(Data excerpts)
-*-

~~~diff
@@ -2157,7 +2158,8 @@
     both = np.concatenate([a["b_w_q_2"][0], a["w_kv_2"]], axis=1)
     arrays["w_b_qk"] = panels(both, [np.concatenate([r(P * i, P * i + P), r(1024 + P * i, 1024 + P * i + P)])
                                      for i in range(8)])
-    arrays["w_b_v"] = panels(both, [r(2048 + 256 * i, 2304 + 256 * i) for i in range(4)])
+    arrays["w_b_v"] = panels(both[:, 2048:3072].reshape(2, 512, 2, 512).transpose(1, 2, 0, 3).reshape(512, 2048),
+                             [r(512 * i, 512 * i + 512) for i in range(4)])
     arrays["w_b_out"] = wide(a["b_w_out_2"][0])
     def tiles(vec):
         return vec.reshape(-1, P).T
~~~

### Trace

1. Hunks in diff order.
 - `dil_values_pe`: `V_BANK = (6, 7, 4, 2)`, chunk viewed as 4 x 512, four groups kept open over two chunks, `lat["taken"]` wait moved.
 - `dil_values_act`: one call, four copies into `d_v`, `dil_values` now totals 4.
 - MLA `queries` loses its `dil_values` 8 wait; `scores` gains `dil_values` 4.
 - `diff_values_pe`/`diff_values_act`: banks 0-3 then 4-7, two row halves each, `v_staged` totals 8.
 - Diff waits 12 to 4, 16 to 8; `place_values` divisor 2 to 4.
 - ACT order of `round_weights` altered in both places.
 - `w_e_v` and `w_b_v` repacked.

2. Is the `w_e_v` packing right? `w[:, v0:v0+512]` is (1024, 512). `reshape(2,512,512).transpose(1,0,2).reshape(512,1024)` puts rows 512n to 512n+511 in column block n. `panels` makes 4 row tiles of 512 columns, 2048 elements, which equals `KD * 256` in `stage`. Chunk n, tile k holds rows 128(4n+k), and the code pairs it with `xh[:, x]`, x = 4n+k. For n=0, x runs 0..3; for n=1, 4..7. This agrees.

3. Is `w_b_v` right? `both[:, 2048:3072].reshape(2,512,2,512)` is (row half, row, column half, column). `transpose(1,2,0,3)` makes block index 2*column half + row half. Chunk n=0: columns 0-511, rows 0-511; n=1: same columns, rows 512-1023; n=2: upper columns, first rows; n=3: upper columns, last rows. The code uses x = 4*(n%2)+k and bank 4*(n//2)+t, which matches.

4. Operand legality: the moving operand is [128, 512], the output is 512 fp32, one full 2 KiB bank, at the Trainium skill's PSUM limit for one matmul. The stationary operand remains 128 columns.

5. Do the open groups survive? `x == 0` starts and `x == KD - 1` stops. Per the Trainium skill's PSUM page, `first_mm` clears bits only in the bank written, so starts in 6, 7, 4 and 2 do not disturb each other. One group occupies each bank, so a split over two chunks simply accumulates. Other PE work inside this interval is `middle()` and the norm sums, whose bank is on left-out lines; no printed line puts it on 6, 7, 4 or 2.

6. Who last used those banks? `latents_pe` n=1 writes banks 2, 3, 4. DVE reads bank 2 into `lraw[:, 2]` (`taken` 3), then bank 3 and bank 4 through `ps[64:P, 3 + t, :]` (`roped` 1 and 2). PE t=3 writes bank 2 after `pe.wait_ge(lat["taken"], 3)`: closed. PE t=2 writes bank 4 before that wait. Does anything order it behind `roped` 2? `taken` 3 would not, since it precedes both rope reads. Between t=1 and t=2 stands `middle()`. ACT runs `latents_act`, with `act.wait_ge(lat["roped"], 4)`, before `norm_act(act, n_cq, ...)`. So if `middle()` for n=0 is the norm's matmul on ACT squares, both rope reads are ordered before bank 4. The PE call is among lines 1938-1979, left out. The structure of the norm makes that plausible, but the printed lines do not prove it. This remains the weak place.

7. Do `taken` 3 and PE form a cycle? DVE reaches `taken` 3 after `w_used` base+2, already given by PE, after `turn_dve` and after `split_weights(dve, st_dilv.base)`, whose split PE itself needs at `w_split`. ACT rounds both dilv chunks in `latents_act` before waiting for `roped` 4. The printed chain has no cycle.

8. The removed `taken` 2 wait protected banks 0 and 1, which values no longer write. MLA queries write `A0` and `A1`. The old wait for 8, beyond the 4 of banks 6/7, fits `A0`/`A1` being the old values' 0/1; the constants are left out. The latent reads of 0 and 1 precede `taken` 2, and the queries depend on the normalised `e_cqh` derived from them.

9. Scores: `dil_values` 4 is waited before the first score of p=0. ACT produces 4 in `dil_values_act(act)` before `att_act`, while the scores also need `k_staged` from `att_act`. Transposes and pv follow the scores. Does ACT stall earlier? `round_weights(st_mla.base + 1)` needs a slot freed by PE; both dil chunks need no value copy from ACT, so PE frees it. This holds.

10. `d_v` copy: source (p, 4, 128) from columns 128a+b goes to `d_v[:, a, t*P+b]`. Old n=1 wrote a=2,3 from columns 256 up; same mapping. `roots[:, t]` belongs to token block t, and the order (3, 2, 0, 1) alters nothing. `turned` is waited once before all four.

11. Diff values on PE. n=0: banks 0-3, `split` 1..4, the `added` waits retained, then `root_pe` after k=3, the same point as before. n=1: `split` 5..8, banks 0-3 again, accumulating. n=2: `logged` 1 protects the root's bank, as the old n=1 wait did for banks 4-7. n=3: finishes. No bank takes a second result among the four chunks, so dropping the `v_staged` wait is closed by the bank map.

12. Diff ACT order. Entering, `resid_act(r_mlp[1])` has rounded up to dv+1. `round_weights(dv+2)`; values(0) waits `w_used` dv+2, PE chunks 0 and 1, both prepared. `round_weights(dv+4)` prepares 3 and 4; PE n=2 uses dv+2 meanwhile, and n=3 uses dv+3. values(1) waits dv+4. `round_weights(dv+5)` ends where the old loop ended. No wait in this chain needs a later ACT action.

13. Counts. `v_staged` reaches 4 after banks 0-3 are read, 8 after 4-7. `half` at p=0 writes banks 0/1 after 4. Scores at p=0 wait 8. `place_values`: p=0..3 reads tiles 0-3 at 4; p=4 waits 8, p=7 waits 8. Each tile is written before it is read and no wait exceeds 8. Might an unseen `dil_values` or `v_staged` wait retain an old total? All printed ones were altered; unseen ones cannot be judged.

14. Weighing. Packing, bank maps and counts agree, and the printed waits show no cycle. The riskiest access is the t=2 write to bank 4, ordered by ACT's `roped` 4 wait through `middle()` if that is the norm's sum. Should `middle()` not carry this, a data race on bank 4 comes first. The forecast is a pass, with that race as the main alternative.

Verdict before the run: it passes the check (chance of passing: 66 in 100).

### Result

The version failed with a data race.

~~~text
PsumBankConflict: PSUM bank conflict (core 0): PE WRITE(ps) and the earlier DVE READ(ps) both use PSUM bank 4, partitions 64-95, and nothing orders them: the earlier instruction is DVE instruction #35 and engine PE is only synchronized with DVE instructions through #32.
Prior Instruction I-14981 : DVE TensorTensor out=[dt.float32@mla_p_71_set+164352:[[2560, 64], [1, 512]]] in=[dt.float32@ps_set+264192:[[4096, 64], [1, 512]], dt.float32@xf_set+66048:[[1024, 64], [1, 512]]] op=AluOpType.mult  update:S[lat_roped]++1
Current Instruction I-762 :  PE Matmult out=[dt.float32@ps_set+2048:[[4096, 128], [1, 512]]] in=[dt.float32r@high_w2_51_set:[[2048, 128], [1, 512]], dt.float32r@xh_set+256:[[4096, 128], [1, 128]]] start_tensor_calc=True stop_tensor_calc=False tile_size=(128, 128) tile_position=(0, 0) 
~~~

-*-

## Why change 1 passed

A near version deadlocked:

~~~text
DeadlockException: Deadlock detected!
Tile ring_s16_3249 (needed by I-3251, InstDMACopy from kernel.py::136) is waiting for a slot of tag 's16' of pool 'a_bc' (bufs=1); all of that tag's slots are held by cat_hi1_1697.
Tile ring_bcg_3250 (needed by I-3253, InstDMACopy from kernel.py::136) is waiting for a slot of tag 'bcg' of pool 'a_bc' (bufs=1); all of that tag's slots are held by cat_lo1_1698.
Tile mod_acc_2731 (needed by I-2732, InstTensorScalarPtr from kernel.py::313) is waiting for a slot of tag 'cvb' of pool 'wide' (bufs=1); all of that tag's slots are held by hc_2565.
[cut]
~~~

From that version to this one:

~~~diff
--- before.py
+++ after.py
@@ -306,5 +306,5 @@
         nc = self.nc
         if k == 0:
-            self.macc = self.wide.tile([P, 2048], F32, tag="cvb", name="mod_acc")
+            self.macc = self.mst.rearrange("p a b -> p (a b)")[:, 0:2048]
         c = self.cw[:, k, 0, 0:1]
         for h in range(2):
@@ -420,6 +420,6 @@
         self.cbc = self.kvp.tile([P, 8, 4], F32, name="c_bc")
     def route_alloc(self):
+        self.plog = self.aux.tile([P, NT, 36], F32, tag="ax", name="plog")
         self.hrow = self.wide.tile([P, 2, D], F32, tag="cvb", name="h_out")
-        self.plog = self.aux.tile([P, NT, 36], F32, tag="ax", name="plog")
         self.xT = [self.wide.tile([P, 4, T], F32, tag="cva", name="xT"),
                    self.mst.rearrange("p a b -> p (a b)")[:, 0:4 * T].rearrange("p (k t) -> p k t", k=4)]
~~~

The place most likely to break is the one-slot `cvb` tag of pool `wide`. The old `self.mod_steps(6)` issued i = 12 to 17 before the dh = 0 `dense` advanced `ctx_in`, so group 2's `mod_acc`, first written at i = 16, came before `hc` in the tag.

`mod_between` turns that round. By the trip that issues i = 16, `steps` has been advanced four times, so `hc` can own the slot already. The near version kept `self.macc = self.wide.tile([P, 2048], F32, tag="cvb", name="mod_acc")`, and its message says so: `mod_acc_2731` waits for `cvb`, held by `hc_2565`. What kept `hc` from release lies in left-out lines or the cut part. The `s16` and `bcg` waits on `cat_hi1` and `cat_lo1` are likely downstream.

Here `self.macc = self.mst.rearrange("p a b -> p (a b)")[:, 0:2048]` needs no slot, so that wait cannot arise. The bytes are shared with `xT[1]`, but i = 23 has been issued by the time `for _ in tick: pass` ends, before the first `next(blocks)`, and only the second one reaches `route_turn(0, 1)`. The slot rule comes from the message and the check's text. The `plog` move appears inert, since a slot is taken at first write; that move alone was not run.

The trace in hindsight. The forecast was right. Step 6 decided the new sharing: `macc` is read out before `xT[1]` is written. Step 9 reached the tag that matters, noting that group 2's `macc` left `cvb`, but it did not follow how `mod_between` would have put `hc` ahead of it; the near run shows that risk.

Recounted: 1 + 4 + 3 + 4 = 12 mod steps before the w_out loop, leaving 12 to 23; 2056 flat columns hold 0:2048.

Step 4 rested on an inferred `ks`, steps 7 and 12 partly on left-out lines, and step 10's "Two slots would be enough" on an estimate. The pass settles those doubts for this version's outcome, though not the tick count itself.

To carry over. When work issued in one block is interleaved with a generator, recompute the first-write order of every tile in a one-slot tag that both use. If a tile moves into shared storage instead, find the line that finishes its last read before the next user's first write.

-*-

• **Exercise goal**:
Please copy the lines in the records above between the one holding "it. This holds." and the one holding "12. Diff ACT", inclusive, exactly and with no other line.

• **Task solution**:
9. Scores: `dil_values` 4 is waited before the first score of p=0. ACT produces 4 in `dil_values_act(act)` before `att_act`, while the scores also need `k_staged` from `att_act`. Transposes and pv follow the scores. Does ACT stall earlier? `round_weights(st_mla.base + 1)` needs a slot freed by PE; both dil chunks need no value copy from ACT, so PE frees it. This holds.

10. `d_v` copy: source (p, 4, 128) from columns 128a+b goes to `d_v[:, a, t*P+b]`. Old n=1 wrote a=2,3 from columns 256 up; same mapping. `roots[:, t]` belongs to token block t, and the order (3, 2, 0, 1) alters nothing. `turned` is waited once before all four.

11. Diff values on PE. n=0: banks 0-3, `split` 1..4, the `added` waits retained, then `root_pe` after k=3, the same point as before. n=1: `split` 5..8, banks 0-3 again, accumulating. n=2: `logged` 1 protects the root's bank, as the old n=1 wait did for banks 4-7. n=3: finishes. No bank takes a second result among the four chunks, so dropping the `v_staged` wait is closed by the bank map.

12. Diff ACT order. Entering, `resid_act(r_mlp[1])` has rounded up to dv+1. `round_weights(dv+2)`; values(0) waits `w_used` dv+2, PE chunks 0 and 1, both prepared. `round_weights(dv+4)` prepares 3 and 4; PE n=2 uses dv+2 meanwhile, and n=3 uses dv+3. values(1) waits dv+4. `round_weights(dv+5)` ends where the old loop ended. No wait in this chain needs a later ACT action.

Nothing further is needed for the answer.